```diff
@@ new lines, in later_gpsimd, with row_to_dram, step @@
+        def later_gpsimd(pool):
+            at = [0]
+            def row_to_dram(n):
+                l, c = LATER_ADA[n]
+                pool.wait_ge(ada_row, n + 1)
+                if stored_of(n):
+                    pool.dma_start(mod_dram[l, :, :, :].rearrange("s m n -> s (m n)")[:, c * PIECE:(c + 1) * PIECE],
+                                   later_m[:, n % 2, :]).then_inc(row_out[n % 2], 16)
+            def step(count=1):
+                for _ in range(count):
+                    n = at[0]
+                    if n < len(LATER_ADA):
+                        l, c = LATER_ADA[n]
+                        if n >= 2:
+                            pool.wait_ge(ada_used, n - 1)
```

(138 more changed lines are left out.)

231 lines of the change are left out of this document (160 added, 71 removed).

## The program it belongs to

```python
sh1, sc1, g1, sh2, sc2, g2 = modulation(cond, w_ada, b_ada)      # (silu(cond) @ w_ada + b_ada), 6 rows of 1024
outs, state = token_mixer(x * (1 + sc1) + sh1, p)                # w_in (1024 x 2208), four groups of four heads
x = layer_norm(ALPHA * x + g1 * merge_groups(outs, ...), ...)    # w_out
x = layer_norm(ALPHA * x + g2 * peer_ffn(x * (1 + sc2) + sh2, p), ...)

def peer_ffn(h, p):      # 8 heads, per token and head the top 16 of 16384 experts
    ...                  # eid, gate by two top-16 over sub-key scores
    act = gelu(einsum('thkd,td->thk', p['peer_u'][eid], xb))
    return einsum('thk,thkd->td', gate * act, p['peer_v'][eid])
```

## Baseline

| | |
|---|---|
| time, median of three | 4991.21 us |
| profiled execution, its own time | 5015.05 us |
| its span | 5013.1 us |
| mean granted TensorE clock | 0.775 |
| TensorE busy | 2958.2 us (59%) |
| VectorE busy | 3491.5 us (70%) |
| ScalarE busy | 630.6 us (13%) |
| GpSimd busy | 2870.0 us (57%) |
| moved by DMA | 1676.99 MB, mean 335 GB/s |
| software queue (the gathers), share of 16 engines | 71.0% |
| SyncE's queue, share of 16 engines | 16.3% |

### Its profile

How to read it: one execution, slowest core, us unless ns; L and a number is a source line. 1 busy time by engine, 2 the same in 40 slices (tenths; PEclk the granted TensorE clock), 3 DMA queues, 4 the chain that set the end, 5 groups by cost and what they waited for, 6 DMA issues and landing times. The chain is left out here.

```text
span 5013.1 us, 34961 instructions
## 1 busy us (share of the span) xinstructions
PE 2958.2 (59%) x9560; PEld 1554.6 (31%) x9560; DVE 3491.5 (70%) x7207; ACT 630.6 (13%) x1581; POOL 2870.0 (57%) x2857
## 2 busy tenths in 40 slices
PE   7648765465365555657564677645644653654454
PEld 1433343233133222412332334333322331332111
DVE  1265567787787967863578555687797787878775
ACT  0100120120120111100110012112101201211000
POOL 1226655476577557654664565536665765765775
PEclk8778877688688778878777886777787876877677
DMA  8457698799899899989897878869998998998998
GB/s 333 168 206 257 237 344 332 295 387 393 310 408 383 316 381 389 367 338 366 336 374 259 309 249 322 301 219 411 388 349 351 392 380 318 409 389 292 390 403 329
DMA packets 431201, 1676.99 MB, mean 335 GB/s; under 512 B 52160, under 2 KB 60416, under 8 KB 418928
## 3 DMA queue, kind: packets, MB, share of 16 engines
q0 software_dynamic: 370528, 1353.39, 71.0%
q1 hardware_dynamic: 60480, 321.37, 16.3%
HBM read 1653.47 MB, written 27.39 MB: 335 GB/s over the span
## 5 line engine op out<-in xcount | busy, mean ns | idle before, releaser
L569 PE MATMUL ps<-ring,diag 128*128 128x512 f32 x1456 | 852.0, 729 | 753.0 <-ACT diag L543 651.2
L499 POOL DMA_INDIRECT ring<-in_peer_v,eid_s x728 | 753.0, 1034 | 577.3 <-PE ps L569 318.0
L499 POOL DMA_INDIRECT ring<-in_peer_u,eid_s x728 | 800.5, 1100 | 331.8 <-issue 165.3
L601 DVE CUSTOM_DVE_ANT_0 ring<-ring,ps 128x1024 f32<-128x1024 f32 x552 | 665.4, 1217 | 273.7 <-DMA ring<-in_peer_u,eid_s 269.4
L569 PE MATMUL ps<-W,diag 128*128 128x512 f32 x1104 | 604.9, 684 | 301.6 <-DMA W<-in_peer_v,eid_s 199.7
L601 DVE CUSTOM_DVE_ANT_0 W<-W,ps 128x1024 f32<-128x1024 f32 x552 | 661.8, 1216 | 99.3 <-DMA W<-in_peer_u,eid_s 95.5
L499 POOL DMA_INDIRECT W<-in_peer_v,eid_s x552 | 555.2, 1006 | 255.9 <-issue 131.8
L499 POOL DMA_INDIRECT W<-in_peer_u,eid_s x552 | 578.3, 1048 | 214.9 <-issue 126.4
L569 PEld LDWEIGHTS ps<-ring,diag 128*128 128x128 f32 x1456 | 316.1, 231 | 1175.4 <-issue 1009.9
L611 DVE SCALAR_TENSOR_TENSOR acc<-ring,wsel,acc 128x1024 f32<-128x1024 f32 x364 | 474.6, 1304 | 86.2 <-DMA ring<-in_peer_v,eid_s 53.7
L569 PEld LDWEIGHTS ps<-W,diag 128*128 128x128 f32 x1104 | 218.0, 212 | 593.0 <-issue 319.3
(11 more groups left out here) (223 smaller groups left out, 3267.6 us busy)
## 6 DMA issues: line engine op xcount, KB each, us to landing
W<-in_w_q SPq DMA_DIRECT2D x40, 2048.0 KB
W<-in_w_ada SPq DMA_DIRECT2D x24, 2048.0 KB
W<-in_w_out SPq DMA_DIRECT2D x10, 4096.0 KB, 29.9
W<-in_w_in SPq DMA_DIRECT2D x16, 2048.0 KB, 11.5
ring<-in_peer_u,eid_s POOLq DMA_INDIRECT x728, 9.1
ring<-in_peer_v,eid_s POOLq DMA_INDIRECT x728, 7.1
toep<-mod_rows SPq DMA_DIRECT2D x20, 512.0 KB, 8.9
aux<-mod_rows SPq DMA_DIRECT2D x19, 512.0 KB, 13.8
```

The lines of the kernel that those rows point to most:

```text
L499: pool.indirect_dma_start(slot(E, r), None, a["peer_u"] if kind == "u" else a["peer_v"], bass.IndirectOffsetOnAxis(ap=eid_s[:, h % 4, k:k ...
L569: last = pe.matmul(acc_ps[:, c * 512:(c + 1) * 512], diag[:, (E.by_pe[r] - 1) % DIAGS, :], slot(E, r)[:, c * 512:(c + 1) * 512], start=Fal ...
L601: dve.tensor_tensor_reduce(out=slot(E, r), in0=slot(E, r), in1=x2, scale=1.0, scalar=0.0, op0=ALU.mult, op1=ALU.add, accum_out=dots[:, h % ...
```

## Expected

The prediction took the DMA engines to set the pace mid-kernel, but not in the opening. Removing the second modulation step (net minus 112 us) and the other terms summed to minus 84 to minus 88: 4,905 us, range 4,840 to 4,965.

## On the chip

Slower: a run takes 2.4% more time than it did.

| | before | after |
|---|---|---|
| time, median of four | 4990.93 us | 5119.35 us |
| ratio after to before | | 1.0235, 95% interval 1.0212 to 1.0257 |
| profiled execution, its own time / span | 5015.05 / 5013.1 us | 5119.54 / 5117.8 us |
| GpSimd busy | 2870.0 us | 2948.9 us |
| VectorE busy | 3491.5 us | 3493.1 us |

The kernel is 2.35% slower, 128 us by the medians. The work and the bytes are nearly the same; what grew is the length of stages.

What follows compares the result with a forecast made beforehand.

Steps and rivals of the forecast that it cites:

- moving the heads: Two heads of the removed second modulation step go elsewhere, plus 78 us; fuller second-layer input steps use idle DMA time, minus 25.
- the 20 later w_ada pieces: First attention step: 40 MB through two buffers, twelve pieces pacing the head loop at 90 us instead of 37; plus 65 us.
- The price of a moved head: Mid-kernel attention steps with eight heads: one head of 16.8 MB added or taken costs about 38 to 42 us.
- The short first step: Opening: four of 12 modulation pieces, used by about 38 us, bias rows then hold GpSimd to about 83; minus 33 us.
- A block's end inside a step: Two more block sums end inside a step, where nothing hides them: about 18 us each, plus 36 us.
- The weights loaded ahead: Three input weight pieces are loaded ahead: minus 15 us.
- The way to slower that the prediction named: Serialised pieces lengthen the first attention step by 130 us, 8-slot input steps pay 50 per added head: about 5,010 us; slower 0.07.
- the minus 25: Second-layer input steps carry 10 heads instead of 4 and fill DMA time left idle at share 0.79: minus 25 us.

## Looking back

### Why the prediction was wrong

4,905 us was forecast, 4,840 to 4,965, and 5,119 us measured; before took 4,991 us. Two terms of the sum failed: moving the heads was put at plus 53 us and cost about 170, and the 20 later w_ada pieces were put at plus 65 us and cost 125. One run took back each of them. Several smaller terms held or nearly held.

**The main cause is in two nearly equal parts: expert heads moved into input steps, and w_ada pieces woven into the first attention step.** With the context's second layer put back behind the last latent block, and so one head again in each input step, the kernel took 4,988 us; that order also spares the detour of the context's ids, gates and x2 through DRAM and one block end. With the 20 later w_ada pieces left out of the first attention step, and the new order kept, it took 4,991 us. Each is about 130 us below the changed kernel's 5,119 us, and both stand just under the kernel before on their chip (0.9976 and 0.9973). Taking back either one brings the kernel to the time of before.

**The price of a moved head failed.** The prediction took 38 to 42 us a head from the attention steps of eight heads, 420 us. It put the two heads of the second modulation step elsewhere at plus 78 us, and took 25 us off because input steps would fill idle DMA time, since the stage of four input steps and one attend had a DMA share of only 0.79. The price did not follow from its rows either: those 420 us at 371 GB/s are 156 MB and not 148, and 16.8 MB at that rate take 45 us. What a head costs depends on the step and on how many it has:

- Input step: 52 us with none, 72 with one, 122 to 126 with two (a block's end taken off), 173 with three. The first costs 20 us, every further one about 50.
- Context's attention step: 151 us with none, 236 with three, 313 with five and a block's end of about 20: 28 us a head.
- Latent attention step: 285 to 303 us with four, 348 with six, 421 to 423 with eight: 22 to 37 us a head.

───

## Task requirements:
Find where the line with "before | after |" sits in the material above, then copy exactly from it through the line with "3493.1 us |". Add no other line.

## Response to this exercise:
| | before | after |
|---|---|---|
| time, median of four | 4990.93 us | 5119.35 us |
| ratio after to before | | 1.0235, 95% interval 1.0212 to 1.0257 |
| profiled execution, its own time / span | 5015.05 / 5013.1 us | 5119.54 / 5117.8 us |
| GpSimd busy | 2870.0 us | 2948.9 us |
| VectorE busy | 3491.5 us | 3493.1 us |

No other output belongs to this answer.